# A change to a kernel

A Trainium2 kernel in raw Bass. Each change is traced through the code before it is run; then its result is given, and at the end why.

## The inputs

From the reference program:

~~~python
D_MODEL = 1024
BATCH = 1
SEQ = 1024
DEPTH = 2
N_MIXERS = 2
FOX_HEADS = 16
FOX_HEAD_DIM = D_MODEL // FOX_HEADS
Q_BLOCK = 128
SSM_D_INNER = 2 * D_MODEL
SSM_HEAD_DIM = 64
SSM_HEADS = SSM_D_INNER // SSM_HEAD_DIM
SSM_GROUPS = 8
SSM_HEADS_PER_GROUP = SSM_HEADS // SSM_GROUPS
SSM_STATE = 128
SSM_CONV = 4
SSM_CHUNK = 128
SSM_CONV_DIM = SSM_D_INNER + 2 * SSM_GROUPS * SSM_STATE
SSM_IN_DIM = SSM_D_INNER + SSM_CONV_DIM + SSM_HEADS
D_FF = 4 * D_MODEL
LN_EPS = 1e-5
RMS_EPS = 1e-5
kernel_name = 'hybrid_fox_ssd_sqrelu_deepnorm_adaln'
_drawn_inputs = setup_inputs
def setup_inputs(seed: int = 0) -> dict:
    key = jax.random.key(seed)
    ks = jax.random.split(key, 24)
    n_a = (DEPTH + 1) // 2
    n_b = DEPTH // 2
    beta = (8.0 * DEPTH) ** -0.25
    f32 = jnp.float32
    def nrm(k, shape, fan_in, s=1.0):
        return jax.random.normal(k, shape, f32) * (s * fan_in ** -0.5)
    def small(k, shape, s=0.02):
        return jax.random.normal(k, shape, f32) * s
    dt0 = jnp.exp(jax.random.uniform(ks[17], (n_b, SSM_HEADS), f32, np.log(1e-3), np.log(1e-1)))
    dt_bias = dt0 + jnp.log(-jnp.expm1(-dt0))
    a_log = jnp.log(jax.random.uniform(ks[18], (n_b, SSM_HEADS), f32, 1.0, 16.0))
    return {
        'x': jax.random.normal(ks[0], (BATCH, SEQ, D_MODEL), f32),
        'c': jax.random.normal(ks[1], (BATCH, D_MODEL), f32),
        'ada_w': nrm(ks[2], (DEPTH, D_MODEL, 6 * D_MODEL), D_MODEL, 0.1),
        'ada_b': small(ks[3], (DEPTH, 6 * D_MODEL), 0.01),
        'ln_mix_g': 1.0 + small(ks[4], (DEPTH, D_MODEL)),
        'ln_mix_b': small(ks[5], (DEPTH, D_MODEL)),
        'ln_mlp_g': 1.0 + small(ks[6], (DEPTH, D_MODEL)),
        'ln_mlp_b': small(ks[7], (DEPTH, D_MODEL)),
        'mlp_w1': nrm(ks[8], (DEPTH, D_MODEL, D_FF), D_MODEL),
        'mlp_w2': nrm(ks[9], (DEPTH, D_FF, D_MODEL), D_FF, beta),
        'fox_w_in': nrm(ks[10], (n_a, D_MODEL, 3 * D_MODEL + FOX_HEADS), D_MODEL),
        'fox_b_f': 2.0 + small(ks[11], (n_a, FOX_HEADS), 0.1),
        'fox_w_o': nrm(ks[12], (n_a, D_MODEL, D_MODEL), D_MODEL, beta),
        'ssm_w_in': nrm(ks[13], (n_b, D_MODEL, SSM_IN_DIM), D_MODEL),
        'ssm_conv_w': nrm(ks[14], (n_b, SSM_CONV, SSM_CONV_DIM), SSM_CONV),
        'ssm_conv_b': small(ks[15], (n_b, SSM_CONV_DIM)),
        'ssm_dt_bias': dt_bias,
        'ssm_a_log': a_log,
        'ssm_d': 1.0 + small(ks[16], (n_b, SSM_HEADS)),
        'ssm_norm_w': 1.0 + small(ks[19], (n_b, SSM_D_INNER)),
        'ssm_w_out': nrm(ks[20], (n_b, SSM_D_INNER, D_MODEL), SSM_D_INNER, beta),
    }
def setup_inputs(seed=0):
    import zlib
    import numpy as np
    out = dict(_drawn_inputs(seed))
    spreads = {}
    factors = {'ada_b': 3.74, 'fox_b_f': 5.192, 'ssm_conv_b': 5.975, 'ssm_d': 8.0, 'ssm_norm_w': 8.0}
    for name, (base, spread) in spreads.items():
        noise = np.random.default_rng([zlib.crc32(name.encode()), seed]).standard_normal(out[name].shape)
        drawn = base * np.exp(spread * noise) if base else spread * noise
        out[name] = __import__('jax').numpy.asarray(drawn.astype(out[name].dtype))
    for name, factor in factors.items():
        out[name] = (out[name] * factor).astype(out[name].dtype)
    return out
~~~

· · · · · · ·

- [WHAT YOU WILL DO]:
Output the listing once more. Leave each word as it stands.

- [RESPONSE TO THE EXERCISE]:
# A change to a kernel

A Trainium2 kernel in raw Bass. Each change is traced through the code before it is run; then its result is given, and at the end why.

## The inputs

From the reference program:

~~~python
D_MODEL = 1024
BATCH = 1
SEQ = 1024
DEPTH = 2
N_MIXERS = 2
FOX_HEADS = 16
FOX_HEAD_DIM = D_MODEL // FOX_HEADS
Q_BLOCK = 128
SSM_D_INNER = 2 * D_MODEL
SSM_HEAD_DIM = 64
SSM_HEADS = SSM_D_INNER // SSM_HEAD_DIM
SSM_GROUPS = 8
SSM_HEADS_PER_GROUP = SSM_HEADS // SSM_GROUPS
SSM_STATE = 128
SSM_CONV = 4
SSM_CHUNK = 128
SSM_CONV_DIM = SSM_D_INNER + 2 * SSM_GROUPS * SSM_STATE
SSM_IN_DIM = SSM_D_INNER + SSM_CONV_DIM + SSM_HEADS
D_FF = 4 * D_MODEL
LN_EPS = 1e-5
RMS_EPS = 1e-5
kernel_name = 'hybrid_fox_ssd_sqrelu_deepnorm_adaln'
_drawn_inputs = setup_inputs
def setup_inputs(seed: int = 0) -> dict:
    key = jax.random.key(seed)
    ks = jax.random.split(key, 24)
    n_a = (DEPTH + 1) // 2
    n_b = DEPTH // 2
    beta = (8.0 * DEPTH) ** -0.25
    f32 = jnp.float32
    def nrm(k, shape, fan_in, s=1.0):
        return jax.random.normal(k, shape, f32) * (s * fan_in ** -0.5)
    def small(k, shape, s=0.02):
        return jax.random.normal(k, shape, f32) * s
    dt0 = jnp.exp(jax.random.uniform(ks[17], (n_b, SSM_HEADS), f32, np.log(1e-3), np.log(1e-1)))
    dt_bias = dt0 + jnp.log(-jnp.expm1(-dt0))
    a_log = jnp.log(jax.random.uniform(ks[18], (n_b, SSM_HEADS), f32, 1.0, 16.0))
    return {
        'x': jax.random.normal(ks[0], (BATCH, SEQ, D_MODEL), f32),
        'c': jax.random.normal(ks[1], (BATCH, D_MODEL), f32),
        'ada_w': nrm(ks[2], (DEPTH, D_MODEL, 6 * D_MODEL), D_MODEL, 0.1),
        'ada_b': small(ks[3], (DEPTH, 6 * D_MODEL), 0.01),
        'ln_mix_g': 1.0 + small(ks[4], (DEPTH, D_MODEL)),
        'ln_mix_b': small(ks[5], (DEPTH, D_MODEL)),
        'ln_mlp_g': 1.0 + small(ks[6], (DEPTH, D_MODEL)),
        'ln_mlp_b': small(ks[7], (DEPTH, D_MODEL)),
        'mlp_w1': nrm(ks[8], (DEPTH, D_MODEL, D_FF), D_MODEL),
        'mlp_w2': nrm(ks[9], (DEPTH, D_FF, D_MODEL), D_FF, beta),
        'fox_w_in': nrm(ks[10], (n_a, D_MODEL, 3 * D_MODEL + FOX_HEADS), D_MODEL),
        'fox_b_f': 2.0 + small(ks[11], (n_a, FOX_HEADS), 0.1),
        'fox_w_o': nrm(ks[12], (n_a, D_MODEL, D_MODEL), D_MODEL, beta),
        'ssm_w_in': nrm(ks[13], (n_b, D_MODEL, SSM_IN_DIM), D_MODEL),
        'ssm_conv_w': nrm(ks[14], (n_b, SSM_CONV, SSM_CONV_DIM), SSM_CONV),
        'ssm_conv_b': small(ks[15], (n_b, SSM_CONV_DIM)),
        'ssm_dt_bias': dt_bias,
        'ssm_a_log': a_log,
        'ssm_d': 1.0 + small(ks[16], (n_b, SSM_HEADS)),
        'ssm_norm_w': 1.0 + small(ks[19], (n_b, SSM_D_INNER)),
        'ssm_w_out': nrm(ks[20], (n_b, SSM_D_INNER, D_MODEL), SSM_D_INNER, beta),
    }
def setup_inputs(seed=0):
    import zlib
    import numpy as np
    out = dict(_drawn_inputs(seed))
    spreads = {}
    factors = {'ada_b': 3.74, 'fox_b_f': 5.192, 'ssm_conv_b': 5.975, 'ssm_d': 8.0, 'ssm_norm_w': 8.0}
    for name, (base, spread) in spreads.items():
        noise = np.random.default_rng([zlib.crc32(name.encode()), seed]).standard_normal(out[name].shape)
        drawn = base * np.exp(spread * noise) if base else spread * noise
        out[name] = __import__('jax').numpy.asarray(drawn.astype(out[name].dtype))
    for name, factor in factors.items():
        out[name] = (out[name] * factor).astype(out[name].dtype)
    return out
~~~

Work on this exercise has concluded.